Stored data:
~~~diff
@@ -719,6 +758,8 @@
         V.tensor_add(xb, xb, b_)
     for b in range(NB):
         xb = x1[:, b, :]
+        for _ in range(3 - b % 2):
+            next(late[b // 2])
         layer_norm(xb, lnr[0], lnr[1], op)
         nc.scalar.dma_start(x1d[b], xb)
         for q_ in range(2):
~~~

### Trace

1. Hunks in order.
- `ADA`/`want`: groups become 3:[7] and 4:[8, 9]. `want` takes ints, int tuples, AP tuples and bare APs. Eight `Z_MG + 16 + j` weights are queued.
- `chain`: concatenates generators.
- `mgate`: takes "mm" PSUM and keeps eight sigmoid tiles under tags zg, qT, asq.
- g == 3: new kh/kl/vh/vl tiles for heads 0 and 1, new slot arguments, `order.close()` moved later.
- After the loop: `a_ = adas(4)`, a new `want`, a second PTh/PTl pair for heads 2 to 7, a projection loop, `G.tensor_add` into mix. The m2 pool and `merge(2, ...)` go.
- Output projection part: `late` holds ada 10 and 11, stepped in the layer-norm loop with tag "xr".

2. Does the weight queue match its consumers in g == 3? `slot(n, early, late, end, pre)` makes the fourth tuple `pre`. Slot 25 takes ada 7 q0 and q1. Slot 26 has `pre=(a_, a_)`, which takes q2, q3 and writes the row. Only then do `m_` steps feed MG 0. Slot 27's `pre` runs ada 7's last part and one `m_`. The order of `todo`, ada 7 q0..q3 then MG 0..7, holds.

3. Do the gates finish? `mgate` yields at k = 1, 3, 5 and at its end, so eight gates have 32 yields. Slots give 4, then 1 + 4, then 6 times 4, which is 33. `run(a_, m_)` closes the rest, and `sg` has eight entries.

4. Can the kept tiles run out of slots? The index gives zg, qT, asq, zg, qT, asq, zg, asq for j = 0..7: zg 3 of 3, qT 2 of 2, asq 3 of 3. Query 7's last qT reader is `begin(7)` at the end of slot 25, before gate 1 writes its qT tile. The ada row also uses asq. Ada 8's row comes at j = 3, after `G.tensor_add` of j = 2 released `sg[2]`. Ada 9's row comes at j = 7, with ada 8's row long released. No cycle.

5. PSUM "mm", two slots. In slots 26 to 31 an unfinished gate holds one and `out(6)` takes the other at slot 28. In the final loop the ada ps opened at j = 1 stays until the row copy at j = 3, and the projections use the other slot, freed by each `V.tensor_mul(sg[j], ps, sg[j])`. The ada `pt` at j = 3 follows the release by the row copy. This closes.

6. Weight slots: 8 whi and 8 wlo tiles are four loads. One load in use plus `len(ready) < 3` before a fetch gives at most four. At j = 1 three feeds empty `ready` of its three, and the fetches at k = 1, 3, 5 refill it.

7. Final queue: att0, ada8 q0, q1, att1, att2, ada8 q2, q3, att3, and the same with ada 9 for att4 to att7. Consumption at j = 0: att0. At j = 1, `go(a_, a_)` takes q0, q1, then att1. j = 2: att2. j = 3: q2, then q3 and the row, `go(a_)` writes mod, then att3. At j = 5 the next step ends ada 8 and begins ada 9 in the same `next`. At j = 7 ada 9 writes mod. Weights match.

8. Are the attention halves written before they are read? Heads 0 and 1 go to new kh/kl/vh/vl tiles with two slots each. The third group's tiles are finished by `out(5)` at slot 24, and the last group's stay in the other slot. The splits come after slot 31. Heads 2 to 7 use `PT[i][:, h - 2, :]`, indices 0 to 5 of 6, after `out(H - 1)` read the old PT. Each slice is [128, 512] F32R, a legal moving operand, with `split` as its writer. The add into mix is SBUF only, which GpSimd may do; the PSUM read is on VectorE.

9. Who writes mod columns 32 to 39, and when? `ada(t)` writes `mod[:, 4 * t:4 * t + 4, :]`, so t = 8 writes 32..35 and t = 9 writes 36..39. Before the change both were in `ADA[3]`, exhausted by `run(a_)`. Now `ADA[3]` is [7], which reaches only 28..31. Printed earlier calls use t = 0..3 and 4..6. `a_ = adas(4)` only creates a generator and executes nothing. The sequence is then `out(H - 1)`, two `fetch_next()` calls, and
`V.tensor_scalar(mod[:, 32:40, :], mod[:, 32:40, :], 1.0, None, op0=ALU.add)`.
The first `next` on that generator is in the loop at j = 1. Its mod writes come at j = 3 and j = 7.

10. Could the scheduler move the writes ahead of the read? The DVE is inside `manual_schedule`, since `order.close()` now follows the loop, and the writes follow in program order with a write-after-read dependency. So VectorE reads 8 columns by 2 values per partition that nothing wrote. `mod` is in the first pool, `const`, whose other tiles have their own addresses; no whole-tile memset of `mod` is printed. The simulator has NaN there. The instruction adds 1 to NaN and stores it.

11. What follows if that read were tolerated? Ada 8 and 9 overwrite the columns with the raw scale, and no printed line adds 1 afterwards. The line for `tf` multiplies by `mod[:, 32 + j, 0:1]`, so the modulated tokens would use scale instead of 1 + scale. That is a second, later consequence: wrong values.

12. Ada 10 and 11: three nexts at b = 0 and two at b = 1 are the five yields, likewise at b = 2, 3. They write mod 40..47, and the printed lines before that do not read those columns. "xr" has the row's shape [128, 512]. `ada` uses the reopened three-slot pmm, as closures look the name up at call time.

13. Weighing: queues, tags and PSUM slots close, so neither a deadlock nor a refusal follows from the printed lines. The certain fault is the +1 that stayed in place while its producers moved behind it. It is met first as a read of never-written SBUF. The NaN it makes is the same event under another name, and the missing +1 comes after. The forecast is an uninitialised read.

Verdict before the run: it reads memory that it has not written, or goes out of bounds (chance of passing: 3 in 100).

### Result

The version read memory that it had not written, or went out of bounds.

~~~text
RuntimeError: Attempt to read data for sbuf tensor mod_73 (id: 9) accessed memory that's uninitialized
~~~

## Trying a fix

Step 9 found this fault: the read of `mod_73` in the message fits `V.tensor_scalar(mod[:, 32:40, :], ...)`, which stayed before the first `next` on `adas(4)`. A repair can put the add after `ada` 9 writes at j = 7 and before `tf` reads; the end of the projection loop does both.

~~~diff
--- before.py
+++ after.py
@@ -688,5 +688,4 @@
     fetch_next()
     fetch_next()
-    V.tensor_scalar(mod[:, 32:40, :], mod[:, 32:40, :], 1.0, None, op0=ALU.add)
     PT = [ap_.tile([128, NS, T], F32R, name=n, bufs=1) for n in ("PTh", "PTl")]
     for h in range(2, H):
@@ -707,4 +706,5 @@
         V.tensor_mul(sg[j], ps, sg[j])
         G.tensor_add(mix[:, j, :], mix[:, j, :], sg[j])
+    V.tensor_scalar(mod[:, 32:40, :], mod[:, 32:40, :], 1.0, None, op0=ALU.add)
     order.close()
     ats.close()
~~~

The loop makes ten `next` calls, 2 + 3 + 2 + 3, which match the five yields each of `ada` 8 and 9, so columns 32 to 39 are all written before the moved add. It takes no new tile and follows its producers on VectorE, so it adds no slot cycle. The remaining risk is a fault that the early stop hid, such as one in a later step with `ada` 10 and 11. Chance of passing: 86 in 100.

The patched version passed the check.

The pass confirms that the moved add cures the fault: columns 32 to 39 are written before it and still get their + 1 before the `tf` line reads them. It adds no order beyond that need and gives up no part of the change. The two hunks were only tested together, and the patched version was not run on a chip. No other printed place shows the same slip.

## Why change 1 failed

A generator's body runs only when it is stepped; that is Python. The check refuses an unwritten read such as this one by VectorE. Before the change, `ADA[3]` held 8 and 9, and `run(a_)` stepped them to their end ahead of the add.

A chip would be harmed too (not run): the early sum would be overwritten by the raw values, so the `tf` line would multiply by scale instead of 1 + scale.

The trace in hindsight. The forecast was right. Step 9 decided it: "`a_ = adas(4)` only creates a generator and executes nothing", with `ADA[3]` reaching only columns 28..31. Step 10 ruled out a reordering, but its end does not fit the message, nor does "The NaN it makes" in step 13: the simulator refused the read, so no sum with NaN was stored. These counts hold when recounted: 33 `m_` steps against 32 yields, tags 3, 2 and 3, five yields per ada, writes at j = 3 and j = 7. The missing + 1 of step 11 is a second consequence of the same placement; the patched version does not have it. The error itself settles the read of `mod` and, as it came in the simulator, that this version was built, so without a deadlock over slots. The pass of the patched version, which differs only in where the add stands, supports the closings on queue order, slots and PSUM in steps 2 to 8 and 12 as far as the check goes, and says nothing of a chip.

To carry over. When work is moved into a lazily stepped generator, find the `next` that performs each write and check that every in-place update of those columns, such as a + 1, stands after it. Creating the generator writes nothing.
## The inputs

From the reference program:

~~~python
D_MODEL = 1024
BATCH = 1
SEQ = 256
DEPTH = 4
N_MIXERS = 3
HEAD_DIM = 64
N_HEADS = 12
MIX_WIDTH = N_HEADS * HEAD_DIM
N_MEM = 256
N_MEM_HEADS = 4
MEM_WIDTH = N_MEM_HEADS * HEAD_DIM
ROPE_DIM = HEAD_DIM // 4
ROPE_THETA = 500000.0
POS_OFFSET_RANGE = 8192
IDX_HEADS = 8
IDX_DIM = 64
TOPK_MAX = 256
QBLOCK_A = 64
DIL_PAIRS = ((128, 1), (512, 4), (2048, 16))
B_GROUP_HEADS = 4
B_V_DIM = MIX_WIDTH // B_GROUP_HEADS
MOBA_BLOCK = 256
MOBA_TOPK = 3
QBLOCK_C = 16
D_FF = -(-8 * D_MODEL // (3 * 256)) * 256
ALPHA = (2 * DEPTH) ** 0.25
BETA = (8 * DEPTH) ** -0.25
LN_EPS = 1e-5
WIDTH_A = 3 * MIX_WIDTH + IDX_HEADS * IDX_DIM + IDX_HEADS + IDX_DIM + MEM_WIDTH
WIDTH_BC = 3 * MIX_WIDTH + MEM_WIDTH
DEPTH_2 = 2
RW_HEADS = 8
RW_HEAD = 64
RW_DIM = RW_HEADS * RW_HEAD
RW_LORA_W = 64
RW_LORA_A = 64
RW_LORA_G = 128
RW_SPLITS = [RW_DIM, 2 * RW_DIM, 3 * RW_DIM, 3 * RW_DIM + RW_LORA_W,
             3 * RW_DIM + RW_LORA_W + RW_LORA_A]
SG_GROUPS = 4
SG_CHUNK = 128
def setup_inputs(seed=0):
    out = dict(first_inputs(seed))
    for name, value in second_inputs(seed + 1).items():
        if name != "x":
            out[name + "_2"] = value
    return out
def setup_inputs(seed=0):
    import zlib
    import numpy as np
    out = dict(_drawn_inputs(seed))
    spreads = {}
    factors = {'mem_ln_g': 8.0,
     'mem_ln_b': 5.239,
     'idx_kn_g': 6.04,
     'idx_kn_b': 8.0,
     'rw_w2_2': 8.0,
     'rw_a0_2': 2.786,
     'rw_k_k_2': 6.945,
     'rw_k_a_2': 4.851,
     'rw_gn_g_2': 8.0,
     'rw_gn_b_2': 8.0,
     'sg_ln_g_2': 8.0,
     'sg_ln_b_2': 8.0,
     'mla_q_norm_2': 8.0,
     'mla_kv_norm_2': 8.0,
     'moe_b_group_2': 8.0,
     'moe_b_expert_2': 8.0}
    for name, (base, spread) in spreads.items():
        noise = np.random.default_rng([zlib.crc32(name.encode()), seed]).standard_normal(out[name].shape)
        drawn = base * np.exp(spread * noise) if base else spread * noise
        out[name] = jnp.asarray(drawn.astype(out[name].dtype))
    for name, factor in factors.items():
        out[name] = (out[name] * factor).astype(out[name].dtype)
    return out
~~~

Work to complete:
The answer must be every line of the data that holds the word "lines".

Exercise response:
12. Ada 10 and 11: three nexts at b = 0 and two at b = 1 are the five yields, likewise at b = 2, 3. They write mod 40..47, and the printed lines before that do not read those columns. "xr" has the row's shape [128, 512]. `ada` uses the reopened three-slot pmm, as closures look the name up at call time.
13. Weighing: queues, tags and PSUM slots close, so neither a deadlock nor a refusal follows from the printed lines. The certain fault is the +1 that stayed in place while its producers moved behind it. It is met first as a read of never-written SBUF. The NaN it makes is the same event under another name, and the missing +1 comes after. The forecast is an uninitialised read.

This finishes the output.